| Exercise |
List all lines of the data containing the word "view".

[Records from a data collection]

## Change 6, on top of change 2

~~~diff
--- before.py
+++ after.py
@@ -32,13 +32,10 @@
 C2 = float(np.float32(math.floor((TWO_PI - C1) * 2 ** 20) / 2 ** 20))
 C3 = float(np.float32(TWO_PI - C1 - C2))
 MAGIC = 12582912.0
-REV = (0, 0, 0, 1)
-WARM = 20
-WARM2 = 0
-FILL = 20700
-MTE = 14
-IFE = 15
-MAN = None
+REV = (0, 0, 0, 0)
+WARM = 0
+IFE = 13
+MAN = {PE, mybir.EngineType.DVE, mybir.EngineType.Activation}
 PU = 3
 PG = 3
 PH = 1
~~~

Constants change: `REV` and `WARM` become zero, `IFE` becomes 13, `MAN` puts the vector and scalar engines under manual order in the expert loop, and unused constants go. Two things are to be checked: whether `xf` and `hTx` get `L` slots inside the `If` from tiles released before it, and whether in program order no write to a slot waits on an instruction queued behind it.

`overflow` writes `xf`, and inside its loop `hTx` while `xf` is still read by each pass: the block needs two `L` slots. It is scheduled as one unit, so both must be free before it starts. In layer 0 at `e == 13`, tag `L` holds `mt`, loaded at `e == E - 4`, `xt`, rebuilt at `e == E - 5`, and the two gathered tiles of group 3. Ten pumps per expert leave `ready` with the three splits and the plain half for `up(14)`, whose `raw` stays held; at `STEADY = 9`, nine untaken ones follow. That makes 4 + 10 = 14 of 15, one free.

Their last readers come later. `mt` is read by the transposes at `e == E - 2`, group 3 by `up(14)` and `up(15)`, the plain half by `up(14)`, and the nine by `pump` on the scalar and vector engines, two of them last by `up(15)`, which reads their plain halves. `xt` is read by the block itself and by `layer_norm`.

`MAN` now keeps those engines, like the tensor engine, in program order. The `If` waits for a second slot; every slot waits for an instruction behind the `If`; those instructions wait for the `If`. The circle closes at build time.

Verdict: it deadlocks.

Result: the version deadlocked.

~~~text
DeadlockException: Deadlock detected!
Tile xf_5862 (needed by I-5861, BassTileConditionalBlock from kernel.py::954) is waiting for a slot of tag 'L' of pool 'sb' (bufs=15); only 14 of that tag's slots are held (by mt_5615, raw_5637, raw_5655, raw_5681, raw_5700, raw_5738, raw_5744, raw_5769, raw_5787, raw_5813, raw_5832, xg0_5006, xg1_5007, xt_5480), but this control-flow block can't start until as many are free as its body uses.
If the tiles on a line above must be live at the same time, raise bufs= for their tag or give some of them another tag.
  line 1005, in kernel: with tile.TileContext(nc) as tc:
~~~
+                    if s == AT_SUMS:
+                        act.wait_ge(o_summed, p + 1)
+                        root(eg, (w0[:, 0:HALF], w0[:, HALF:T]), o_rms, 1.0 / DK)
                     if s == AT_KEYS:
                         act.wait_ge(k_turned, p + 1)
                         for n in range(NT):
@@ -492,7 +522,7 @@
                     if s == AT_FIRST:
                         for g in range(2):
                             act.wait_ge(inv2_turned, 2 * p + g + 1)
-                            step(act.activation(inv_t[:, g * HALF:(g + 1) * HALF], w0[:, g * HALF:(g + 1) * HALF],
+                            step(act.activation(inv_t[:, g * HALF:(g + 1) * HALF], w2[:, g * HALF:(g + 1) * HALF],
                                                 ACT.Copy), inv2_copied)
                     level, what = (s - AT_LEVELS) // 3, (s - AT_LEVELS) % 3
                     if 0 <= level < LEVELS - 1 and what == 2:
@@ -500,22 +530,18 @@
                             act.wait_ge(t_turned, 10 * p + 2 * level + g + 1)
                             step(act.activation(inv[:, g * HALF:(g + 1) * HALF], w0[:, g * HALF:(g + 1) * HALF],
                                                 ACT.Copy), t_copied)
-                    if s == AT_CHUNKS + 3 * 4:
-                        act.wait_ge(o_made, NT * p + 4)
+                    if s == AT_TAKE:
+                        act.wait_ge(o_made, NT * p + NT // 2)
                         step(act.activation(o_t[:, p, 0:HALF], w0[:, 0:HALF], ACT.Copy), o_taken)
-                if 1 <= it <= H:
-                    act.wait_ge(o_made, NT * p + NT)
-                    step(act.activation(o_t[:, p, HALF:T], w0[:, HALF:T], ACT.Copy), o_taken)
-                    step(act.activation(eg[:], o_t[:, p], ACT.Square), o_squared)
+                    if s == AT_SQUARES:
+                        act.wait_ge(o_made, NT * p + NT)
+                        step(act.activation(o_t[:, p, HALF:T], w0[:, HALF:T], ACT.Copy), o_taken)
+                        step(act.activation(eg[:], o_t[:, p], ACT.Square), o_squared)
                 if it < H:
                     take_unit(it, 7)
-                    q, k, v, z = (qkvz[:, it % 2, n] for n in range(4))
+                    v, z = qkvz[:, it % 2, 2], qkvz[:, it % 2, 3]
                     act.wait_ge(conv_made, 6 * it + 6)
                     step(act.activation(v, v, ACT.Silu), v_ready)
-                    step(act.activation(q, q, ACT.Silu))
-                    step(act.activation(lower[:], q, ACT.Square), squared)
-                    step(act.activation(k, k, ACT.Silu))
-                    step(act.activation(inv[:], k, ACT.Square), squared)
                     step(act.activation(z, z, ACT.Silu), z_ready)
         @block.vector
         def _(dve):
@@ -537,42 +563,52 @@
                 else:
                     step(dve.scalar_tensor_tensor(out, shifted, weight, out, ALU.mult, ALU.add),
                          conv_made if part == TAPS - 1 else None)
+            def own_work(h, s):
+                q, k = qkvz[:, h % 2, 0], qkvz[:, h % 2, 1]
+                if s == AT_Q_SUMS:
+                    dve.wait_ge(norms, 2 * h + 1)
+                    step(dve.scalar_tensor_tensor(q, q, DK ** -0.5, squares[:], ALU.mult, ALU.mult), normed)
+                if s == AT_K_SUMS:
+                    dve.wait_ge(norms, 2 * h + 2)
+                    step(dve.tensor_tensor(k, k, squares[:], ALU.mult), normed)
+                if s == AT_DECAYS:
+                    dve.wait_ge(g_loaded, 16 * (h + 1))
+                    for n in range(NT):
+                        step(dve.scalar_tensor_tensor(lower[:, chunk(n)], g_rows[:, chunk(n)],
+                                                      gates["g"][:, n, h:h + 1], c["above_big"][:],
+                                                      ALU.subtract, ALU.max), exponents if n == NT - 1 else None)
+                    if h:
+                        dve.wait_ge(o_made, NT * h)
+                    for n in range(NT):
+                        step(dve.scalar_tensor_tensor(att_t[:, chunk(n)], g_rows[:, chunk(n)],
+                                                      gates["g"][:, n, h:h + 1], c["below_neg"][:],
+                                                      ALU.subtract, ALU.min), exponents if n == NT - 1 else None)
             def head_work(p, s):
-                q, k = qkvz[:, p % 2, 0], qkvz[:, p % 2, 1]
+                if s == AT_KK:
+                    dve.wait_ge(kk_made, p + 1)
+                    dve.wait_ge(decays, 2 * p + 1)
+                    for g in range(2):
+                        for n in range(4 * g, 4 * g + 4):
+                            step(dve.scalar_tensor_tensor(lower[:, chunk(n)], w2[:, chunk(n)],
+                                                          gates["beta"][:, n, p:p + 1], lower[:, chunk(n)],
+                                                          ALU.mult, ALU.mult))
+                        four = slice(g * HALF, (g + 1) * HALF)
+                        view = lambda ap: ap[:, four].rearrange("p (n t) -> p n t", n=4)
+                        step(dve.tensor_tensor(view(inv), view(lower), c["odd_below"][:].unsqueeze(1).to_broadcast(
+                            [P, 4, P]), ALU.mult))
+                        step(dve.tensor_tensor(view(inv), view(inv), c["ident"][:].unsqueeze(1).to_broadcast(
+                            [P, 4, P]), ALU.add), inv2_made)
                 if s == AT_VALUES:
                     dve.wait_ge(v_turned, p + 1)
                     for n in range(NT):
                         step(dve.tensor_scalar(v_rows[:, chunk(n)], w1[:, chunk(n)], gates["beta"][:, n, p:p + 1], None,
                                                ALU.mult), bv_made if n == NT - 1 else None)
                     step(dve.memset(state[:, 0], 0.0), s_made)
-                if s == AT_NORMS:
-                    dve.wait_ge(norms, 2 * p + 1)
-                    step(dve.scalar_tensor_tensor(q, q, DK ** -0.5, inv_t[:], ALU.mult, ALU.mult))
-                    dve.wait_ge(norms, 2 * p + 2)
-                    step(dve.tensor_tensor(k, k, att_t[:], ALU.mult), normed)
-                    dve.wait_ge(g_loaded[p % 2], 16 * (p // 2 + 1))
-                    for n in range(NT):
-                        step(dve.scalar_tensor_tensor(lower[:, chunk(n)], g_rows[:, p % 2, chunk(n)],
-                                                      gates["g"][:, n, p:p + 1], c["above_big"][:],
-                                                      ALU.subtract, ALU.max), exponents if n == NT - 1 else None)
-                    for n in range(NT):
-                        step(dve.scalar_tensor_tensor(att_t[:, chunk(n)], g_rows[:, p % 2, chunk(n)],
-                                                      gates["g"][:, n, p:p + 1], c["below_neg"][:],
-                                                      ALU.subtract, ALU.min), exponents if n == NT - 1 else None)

| Task solution |
+                        view = lambda ap: ap[:, four].rearrange("p (n t) -> p n t", n=4)
+                        step(dve.tensor_tensor(view(inv), view(lower), c["odd_below"][:].unsqueeze(1).to_broadcast(
+                        step(dve.tensor_tensor(view(inv), view(inv), c["ident"][:].unsqueeze(1).to_broadcast(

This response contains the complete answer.